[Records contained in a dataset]

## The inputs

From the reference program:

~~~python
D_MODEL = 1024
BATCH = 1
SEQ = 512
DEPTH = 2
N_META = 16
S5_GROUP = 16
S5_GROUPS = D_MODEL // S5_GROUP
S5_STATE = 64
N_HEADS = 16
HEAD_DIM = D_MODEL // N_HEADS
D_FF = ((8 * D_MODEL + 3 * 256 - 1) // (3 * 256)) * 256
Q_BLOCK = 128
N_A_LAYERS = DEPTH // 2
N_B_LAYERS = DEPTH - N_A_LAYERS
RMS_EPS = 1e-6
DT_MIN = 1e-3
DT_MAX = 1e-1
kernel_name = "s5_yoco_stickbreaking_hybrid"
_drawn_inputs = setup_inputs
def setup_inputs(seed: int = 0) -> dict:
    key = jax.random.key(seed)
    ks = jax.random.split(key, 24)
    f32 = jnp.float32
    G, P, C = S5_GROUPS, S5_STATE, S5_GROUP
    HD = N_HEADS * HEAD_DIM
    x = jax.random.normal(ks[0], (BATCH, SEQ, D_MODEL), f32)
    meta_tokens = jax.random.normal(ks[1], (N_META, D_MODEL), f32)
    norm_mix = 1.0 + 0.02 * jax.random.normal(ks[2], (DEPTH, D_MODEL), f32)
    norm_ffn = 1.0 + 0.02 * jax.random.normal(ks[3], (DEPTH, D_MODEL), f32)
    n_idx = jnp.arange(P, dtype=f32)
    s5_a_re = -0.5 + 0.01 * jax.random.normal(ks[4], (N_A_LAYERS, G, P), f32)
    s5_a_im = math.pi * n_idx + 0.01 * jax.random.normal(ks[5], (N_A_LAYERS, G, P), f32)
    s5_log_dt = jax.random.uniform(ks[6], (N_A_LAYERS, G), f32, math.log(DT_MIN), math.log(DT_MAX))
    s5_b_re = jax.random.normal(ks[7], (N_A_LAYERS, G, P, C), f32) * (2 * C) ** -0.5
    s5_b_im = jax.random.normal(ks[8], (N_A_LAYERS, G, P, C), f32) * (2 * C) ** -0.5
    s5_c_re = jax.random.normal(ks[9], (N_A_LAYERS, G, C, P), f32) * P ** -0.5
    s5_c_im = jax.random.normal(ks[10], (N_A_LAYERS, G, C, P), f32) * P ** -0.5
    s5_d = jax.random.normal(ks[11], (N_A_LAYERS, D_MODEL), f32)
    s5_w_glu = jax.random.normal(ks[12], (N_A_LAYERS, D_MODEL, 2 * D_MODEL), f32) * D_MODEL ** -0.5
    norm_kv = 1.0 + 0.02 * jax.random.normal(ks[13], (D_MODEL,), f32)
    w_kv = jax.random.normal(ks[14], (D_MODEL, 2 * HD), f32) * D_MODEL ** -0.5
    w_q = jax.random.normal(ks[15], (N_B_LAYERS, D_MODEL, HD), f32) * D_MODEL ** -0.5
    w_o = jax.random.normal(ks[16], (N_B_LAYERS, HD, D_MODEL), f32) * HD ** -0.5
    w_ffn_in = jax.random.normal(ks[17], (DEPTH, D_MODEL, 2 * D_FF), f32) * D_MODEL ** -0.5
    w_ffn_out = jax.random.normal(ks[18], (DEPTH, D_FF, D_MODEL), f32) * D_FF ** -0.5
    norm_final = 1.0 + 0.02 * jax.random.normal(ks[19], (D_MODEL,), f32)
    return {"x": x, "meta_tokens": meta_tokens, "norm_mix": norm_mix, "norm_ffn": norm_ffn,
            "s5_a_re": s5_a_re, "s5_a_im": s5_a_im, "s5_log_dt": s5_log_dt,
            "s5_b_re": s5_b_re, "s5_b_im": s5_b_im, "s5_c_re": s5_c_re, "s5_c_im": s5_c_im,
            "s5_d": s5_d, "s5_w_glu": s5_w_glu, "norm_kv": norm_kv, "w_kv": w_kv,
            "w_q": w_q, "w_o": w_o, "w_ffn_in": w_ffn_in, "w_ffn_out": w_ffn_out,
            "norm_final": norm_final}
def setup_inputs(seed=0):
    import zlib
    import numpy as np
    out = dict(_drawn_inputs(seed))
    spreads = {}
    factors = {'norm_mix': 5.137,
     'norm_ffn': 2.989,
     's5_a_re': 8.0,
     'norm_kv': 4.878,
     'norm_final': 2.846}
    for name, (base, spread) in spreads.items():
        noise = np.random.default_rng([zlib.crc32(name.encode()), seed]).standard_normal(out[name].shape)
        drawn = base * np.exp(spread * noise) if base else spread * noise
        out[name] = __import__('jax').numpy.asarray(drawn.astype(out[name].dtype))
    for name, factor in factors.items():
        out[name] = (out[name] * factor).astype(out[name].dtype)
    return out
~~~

§ Exercise brief
Quote every line of the records above, from the first down to the one holding "s5_a_im = math.pi", exactly as written.

§ Solution to this problem
## The inputs

From the reference program:

~~~python
D_MODEL = 1024
BATCH = 1
SEQ = 512
DEPTH = 2
N_META = 16
S5_GROUP = 16
S5_GROUPS = D_MODEL // S5_GROUP
S5_STATE = 64
N_HEADS = 16
HEAD_DIM = D_MODEL // N_HEADS
D_FF = ((8 * D_MODEL + 3 * 256 - 1) // (3 * 256)) * 256
Q_BLOCK = 128
N_A_LAYERS = DEPTH // 2
N_B_LAYERS = DEPTH - N_A_LAYERS
RMS_EPS = 1e-6
DT_MIN = 1e-3
DT_MAX = 1e-1
kernel_name = "s5_yoco_stickbreaking_hybrid"
_drawn_inputs = setup_inputs
def setup_inputs(seed: int = 0) -> dict:
    key = jax.random.key(seed)
    ks = jax.random.split(key, 24)
    f32 = jnp.float32
    G, P, C = S5_GROUPS, S5_STATE, S5_GROUP
    HD = N_HEADS * HEAD_DIM
    x = jax.random.normal(ks[0], (BATCH, SEQ, D_MODEL), f32)
    meta_tokens = jax.random.normal(ks[1], (N_META, D_MODEL), f32)
    norm_mix = 1.0 + 0.02 * jax.random.normal(ks[2], (DEPTH, D_MODEL), f32)
    norm_ffn = 1.0 + 0.02 * jax.random.normal(ks[3], (DEPTH, D_MODEL), f32)
    n_idx = jnp.arange(P, dtype=f32)
    s5_a_re = -0.5 + 0.01 * jax.random.normal(ks[4], (N_A_LAYERS, G, P), f32)
    s5_a_im = math.pi * n_idx + 0.01 * jax.random.normal(ks[5], (N_A_LAYERS, G, P), f32)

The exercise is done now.